■ Your instructions: Across all the entries below, how many lines contain the string "both"? The number by itself is the answer.

■ Material for this exercise:
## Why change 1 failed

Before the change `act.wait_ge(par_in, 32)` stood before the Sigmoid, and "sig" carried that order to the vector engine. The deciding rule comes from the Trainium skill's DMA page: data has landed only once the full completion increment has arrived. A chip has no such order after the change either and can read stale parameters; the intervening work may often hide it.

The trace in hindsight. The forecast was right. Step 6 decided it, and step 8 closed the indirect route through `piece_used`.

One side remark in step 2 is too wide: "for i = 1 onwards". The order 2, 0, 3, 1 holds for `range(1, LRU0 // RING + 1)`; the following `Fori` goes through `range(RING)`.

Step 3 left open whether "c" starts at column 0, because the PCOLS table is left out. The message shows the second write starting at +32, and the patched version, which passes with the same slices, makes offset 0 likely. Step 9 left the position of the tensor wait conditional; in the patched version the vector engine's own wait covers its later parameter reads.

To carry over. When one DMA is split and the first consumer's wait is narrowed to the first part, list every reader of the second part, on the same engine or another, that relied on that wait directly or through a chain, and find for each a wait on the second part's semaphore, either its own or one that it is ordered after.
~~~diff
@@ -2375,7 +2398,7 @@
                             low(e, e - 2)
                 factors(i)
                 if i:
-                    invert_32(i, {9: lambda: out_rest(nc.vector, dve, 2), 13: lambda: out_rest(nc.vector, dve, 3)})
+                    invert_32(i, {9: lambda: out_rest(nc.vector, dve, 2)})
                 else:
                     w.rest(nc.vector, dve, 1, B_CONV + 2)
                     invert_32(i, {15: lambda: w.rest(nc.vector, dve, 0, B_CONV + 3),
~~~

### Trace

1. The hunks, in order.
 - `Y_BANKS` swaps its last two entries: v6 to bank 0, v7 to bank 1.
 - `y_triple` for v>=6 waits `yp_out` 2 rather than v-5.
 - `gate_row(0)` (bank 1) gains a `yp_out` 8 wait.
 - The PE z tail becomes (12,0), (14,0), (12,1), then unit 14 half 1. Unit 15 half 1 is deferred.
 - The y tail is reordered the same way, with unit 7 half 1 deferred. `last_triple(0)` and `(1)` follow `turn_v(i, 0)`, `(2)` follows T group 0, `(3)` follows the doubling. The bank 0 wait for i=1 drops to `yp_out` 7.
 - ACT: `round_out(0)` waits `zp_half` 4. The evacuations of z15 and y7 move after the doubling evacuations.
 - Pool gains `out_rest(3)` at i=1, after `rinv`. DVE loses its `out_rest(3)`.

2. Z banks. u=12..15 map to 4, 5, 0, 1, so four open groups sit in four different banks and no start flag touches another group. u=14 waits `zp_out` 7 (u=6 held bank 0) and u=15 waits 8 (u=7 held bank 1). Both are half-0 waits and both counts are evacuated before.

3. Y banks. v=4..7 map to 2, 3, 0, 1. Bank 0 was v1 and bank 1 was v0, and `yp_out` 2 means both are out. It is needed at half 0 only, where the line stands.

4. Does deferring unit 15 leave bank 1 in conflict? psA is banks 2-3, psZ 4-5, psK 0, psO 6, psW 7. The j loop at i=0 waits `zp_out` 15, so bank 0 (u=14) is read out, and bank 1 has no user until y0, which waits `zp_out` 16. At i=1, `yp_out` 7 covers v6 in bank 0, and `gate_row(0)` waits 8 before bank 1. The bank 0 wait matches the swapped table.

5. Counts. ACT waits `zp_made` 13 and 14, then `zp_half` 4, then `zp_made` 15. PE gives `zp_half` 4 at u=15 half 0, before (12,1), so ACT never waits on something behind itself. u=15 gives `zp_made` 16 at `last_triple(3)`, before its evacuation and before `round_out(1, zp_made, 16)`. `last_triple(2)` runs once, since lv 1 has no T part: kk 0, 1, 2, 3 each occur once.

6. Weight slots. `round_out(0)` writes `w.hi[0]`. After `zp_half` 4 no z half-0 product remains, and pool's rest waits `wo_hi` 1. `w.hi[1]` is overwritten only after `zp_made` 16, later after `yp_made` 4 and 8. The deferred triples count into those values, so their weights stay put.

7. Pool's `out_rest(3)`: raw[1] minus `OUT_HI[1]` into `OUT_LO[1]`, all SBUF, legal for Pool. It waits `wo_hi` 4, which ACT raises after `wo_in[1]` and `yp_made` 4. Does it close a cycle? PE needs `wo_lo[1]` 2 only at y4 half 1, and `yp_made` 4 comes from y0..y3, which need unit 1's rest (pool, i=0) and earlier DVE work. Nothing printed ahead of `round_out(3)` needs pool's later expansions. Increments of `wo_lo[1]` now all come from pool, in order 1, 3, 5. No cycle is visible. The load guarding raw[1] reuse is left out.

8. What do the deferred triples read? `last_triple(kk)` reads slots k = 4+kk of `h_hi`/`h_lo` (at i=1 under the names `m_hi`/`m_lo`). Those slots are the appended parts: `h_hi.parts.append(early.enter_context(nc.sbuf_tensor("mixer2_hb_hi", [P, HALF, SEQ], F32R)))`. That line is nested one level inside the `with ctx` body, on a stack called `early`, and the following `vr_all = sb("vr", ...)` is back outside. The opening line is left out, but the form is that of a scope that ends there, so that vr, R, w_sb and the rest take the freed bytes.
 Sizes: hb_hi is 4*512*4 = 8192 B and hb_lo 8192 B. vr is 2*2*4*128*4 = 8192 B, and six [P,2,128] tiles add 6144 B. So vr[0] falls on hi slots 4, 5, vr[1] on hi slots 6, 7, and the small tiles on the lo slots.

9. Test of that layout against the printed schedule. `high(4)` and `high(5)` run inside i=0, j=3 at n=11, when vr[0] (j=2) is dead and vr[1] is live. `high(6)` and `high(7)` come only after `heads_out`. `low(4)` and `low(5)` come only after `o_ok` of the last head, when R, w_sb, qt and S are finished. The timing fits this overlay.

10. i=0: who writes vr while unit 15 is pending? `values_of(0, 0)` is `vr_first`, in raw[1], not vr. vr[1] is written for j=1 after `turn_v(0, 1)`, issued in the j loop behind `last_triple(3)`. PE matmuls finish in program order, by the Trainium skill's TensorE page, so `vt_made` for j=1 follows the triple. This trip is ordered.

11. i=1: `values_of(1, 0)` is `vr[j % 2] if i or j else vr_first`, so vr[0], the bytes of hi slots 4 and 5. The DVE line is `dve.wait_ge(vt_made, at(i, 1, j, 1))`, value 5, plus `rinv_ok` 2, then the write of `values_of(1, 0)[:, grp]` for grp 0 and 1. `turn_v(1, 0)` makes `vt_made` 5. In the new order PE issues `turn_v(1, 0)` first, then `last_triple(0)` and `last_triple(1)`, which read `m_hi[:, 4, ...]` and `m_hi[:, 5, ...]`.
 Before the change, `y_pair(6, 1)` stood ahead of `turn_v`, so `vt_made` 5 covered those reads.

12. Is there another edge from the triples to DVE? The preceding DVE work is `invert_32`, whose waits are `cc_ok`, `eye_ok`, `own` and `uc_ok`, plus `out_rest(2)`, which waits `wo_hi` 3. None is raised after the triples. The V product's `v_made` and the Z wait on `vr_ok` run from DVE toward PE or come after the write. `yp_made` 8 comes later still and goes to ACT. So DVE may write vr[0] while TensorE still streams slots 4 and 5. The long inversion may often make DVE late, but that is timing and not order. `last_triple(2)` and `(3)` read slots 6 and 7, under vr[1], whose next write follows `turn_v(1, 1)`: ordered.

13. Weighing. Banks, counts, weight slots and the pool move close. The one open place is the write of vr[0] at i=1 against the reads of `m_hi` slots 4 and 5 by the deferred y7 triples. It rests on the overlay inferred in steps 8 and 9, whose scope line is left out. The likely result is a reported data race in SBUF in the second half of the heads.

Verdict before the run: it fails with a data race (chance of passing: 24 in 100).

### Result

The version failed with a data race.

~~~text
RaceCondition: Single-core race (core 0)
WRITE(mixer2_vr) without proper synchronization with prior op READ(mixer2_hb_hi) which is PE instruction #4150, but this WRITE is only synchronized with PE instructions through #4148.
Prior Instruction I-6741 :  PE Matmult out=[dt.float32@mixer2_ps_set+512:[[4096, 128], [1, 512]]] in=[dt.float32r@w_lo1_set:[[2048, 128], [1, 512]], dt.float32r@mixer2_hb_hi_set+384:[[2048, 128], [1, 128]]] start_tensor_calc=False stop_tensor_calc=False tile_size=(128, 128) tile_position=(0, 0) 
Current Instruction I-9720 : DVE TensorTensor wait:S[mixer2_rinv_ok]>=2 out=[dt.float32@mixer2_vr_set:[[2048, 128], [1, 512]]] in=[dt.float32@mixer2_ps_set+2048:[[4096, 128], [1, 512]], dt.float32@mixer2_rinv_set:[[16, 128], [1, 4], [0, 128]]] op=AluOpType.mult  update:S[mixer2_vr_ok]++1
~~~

■ Exercise answer: 2